PROMPT:
Search the material below for lines containing the string "reaches", and copy every one you find.

DATA EXTRACTS:
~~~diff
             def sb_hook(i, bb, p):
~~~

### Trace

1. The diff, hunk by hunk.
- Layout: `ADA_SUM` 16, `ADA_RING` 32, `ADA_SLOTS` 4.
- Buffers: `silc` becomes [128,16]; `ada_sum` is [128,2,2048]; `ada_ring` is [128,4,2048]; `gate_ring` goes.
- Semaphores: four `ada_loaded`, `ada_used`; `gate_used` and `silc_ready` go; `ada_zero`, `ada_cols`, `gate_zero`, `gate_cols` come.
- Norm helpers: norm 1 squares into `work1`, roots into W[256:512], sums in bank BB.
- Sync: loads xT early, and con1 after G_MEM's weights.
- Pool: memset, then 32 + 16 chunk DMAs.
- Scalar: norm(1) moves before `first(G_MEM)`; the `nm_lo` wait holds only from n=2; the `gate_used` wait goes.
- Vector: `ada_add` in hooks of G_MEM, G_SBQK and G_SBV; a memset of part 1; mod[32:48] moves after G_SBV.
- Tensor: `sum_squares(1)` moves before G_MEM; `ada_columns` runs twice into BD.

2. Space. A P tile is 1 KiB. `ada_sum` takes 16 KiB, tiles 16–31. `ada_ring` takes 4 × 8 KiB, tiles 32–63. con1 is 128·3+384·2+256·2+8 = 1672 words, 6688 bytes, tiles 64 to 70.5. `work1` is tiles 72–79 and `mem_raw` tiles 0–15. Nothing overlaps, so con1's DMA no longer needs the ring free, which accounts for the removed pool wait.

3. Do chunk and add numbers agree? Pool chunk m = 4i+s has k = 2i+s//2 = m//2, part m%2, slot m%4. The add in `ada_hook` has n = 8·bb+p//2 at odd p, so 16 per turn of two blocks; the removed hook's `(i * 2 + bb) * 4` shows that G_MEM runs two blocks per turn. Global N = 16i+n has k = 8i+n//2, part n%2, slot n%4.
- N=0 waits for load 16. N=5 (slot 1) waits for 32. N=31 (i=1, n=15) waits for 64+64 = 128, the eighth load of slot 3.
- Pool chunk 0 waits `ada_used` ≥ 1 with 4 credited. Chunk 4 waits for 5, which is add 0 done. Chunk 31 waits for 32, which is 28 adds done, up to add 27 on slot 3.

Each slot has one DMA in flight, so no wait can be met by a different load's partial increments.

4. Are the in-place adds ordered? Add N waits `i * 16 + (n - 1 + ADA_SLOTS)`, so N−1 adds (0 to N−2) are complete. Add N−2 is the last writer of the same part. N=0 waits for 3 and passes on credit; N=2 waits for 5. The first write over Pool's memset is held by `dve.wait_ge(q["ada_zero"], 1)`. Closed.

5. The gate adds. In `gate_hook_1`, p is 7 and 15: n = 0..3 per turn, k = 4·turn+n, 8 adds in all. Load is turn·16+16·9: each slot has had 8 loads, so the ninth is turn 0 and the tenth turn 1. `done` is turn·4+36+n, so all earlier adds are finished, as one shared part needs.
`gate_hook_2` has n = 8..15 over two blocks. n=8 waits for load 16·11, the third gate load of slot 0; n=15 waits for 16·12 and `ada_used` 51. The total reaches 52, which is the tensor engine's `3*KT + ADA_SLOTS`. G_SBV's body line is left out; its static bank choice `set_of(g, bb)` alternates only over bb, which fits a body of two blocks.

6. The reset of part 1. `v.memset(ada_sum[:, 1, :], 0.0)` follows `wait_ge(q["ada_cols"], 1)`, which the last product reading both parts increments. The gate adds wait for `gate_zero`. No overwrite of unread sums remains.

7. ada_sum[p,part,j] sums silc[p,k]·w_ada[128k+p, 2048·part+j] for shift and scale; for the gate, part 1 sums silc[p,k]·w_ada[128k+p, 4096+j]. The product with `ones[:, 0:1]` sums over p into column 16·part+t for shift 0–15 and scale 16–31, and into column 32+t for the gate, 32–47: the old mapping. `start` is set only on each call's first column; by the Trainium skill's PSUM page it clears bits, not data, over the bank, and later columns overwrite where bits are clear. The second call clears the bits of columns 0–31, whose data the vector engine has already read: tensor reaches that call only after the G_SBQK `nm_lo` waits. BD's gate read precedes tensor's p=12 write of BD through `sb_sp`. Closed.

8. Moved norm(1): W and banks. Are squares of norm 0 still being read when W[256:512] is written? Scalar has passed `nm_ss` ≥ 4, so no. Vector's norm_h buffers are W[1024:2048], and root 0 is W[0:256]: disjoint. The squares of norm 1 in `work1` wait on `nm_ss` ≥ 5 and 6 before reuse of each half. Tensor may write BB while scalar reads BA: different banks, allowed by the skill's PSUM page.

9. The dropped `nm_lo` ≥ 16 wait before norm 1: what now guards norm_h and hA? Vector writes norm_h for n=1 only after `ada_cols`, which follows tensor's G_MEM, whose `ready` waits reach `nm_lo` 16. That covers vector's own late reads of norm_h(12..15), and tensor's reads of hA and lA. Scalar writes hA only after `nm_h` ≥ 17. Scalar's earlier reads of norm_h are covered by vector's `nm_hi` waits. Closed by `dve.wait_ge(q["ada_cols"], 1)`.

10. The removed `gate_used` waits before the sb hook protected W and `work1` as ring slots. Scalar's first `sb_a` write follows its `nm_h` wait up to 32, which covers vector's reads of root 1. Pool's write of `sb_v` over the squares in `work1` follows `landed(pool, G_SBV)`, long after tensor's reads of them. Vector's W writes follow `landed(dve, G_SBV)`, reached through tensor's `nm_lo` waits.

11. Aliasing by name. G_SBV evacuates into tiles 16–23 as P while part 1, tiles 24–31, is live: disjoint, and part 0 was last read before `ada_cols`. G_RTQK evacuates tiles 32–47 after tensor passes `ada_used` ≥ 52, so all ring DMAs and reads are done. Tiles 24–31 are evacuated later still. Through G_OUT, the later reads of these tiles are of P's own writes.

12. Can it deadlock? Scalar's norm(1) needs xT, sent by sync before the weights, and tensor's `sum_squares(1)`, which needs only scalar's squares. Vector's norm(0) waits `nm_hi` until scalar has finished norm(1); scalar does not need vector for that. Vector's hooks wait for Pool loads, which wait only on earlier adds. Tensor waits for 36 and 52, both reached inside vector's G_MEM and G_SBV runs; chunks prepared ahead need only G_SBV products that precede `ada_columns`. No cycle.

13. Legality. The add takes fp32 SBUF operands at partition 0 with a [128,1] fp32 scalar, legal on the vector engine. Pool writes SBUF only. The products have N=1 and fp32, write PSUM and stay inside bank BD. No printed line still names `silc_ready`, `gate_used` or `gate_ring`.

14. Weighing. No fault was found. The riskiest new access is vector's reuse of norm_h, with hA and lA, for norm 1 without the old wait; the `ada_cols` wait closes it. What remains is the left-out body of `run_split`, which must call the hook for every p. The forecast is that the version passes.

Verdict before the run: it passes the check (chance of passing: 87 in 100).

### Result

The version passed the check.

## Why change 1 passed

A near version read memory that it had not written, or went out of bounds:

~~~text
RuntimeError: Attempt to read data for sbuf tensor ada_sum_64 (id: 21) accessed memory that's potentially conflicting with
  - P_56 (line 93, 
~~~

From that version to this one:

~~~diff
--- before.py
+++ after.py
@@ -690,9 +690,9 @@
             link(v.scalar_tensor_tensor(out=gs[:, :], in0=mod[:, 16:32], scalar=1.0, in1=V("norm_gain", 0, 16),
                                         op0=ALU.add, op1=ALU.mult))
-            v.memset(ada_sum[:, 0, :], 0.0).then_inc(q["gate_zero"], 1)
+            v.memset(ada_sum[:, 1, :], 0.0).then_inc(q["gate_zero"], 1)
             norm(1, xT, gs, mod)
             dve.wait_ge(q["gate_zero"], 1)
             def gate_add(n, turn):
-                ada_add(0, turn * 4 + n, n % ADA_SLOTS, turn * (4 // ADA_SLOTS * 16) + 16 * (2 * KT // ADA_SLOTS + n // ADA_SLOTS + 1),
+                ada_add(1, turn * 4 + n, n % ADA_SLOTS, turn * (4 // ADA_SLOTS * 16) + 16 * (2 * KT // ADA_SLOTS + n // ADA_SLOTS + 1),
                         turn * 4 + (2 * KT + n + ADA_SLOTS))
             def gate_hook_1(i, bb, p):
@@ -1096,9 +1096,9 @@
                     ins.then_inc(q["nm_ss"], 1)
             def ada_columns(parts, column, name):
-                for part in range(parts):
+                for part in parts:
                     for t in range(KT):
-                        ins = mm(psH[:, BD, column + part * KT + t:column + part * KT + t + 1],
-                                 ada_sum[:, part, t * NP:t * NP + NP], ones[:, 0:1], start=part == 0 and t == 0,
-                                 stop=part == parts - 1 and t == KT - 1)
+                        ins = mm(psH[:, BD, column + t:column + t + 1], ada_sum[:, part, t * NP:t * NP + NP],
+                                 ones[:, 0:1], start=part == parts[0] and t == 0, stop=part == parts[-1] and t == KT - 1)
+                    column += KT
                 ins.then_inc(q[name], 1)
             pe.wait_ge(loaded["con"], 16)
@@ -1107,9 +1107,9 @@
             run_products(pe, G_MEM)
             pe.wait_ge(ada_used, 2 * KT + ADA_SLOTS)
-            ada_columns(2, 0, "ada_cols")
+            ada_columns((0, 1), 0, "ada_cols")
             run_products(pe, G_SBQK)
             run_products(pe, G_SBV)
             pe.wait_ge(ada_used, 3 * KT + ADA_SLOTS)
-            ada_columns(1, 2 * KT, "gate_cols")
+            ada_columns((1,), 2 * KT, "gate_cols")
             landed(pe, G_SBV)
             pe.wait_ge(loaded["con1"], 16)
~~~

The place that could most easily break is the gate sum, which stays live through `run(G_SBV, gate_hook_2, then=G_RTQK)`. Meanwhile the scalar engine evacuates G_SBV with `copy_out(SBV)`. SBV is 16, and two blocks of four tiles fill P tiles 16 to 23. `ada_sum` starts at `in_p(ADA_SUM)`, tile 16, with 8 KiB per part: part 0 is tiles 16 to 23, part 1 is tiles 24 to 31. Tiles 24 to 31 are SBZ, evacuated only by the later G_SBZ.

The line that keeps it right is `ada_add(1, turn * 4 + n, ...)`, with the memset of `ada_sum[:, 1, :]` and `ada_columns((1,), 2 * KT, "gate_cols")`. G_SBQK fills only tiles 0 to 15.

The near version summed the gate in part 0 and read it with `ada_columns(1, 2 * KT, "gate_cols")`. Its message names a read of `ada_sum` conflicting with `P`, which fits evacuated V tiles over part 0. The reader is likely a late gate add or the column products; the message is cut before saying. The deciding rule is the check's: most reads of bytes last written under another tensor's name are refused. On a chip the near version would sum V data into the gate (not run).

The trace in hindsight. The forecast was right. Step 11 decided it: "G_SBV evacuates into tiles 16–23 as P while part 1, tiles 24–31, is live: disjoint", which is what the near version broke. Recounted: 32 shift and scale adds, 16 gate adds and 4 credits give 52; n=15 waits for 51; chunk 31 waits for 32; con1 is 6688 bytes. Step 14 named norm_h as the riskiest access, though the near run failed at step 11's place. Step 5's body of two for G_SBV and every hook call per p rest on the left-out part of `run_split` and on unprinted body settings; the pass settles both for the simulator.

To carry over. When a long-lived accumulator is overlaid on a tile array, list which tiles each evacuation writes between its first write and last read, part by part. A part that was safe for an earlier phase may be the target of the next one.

ANSWER BOX:
`gate_hook_2` has n = 8..15 over two blocks. n=8 waits for load 16·11, the third gate load of slot 0; n=15 waits for 16·12 and `ada_used` 51. The total reaches 52, which is the tensor engine's `3*KT + ADA_SLOTS`. G_SBV's body line is left out; its static bank choice `set_of(g, bb)` alternates only over bb, which fits a body of two blocks.
7. ada_sum[p,part,j] sums silc[p,k]·w_ada[128k+p, 2048·part+j] for shift and scale; for the gate, part 1 sums silc[p,k]·w_ada[128k+p, 4096+j]. The product with `ones[:, 0:1]` sums over p into column 16·part+t for shift 0–15 and scale 16–31, and into column 32+t for the gate, 32–47: the old mapping. `start` is set only on each call's first column; by the Trainium skill's PSUM page it clears bits, not data, over the bank, and later columns overwrite where bits are clear. The second call clears the bits of columns 0–31, whose data the vector engine has already read: tensor reaches that call only after the G_SBQK `nm_lo` waits. BD's gate read precedes tensor's p=12 write of BD through `sb_sp`. Closed.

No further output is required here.